Records excerpted from a collection:

####

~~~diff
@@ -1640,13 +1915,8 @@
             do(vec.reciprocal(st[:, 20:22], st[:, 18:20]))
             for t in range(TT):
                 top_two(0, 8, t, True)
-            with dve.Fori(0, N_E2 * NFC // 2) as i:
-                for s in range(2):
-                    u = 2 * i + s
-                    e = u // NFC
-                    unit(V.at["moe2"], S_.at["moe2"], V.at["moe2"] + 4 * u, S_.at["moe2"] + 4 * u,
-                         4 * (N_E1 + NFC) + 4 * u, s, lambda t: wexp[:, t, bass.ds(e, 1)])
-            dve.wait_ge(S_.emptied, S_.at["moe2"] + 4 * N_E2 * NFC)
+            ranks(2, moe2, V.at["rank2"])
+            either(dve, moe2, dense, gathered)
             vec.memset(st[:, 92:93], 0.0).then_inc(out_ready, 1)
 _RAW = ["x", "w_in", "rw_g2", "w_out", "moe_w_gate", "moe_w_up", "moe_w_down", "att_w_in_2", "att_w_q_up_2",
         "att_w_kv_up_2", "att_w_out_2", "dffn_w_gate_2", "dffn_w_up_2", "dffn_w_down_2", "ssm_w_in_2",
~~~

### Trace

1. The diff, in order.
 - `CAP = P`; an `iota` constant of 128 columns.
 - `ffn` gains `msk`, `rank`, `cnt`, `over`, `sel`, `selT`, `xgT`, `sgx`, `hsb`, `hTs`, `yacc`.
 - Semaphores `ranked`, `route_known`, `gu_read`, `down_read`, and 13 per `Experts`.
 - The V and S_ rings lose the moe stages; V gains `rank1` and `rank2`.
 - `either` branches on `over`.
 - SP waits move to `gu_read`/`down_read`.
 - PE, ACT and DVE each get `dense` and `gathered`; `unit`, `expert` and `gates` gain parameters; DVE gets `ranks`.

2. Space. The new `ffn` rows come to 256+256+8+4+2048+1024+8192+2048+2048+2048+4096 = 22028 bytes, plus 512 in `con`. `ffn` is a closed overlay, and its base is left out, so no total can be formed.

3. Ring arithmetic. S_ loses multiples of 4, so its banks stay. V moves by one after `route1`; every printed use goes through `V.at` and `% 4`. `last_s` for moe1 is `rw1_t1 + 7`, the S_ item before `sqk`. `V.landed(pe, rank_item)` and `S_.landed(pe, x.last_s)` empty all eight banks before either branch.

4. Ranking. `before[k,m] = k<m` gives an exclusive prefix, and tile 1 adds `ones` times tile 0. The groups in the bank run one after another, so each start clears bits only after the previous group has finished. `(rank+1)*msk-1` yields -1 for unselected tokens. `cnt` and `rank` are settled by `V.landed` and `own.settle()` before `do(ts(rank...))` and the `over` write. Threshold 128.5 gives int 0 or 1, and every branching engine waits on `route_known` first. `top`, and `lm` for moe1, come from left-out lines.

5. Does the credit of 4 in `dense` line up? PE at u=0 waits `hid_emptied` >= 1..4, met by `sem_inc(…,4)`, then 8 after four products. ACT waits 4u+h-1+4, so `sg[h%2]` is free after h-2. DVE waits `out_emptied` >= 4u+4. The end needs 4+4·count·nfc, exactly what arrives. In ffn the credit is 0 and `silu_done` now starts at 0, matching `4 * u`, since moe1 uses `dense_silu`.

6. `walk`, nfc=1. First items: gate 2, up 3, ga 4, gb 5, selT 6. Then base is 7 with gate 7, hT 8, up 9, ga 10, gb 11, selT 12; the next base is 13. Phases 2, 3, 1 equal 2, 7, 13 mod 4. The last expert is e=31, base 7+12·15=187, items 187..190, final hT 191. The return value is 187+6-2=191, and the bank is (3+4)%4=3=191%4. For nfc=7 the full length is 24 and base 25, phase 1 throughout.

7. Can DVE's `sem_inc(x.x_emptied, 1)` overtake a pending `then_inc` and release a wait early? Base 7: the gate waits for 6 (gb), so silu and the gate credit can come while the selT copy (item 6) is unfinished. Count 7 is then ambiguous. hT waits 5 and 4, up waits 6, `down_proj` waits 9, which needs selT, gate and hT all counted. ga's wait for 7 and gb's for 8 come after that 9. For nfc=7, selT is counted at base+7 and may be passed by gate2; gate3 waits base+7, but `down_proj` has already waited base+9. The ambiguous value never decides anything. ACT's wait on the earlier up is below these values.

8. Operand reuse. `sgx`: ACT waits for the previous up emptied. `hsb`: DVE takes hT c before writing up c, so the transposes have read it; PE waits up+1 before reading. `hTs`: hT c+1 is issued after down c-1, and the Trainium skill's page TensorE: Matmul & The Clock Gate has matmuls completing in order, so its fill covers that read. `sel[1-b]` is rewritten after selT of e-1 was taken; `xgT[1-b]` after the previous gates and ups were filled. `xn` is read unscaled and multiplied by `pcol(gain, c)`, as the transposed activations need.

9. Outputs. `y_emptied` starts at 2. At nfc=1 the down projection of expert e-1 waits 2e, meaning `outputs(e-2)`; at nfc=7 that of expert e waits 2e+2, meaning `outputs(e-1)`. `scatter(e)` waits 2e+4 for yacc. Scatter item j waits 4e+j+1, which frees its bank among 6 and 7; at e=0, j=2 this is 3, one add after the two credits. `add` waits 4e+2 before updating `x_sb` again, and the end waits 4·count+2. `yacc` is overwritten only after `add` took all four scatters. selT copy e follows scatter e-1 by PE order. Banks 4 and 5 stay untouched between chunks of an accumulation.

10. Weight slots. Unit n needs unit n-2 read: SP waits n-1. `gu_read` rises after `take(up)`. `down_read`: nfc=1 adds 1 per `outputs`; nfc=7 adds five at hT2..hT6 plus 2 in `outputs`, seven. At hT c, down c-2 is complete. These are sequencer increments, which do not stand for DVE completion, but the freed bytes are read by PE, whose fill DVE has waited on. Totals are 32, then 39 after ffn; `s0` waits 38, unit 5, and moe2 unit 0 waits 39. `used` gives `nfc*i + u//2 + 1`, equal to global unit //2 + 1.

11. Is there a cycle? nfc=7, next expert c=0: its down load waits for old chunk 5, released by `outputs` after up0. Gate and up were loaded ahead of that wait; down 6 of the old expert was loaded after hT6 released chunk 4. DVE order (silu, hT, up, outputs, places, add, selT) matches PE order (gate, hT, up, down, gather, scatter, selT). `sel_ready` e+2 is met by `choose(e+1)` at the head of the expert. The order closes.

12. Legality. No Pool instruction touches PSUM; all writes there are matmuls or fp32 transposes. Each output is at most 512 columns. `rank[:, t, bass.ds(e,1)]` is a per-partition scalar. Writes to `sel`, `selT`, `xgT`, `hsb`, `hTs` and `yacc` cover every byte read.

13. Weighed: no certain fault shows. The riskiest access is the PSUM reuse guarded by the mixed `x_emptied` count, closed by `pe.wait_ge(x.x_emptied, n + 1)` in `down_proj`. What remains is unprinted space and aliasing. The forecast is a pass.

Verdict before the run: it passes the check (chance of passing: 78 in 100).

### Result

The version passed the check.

####

Your task →
The first line of the records and every line down to the line with "2. Space. The" must be quoted exactly; leave out all else.

Your solution →
~~~diff
@@ -1640,13 +1915,8 @@
             do(vec.reciprocal(st[:, 20:22], st[:, 18:20]))
             for t in range(TT):
                 top_two(0, 8, t, True)
-            with dve.Fori(0, N_E2 * NFC // 2) as i:
-                for s in range(2):
-                    u = 2 * i + s
-                    e = u // NFC
-                    unit(V.at["moe2"], S_.at["moe2"], V.at["moe2"] + 4 * u, S_.at["moe2"] + 4 * u,
-                         4 * (N_E1 + NFC) + 4 * u, s, lambda t: wexp[:, t, bass.ds(e, 1)])
-            dve.wait_ge(S_.emptied, S_.at["moe2"] + 4 * N_E2 * NFC)
+            ranks(2, moe2, V.at["rank2"])
+            either(dve, moe2, dense, gathered)
             vec.memset(st[:, 92:93], 0.0).then_inc(out_ready, 1)
 _RAW = ["x", "w_in", "rw_g2", "w_out", "moe_w_gate", "moe_w_up", "moe_w_down", "att_w_in_2", "att_w_q_up_2",
         "att_w_kv_up_2", "att_w_out_2", "dffn_w_gate_2", "dffn_w_up_2", "dffn_w_down_2", "ssm_w_in_2",
~~~

### Trace

1. The diff, in order.
 - `CAP = P`; an `iota` constant of 128 columns.
 - `ffn` gains `msk`, `rank`, `cnt`, `over`, `sel`, `selT`, `xgT`, `sgx`, `hsb`, `hTs`, `yacc`.
 - Semaphores `ranked`, `route_known`, `gu_read`, `down_read`, and 13 per `Experts`.
 - The V and S_ rings lose the moe stages; V gains `rank1` and `rank2`.
 - `either` branches on `over`.
 - SP waits move to `gu_read`/`down_read`.
 - PE, ACT and DVE each get `dense` and `gathered`; `unit`, `expert` and `gates` gain parameters; DVE gets `ranks`.

2. Space. The new `ffn` rows come to 256+256+8+4+2048+1024+8192+2048+2048+2048+4096 = 22028 bytes, plus 512 in `con`. `ffn` is a closed overlay, and its base is left out, so no total can be formed.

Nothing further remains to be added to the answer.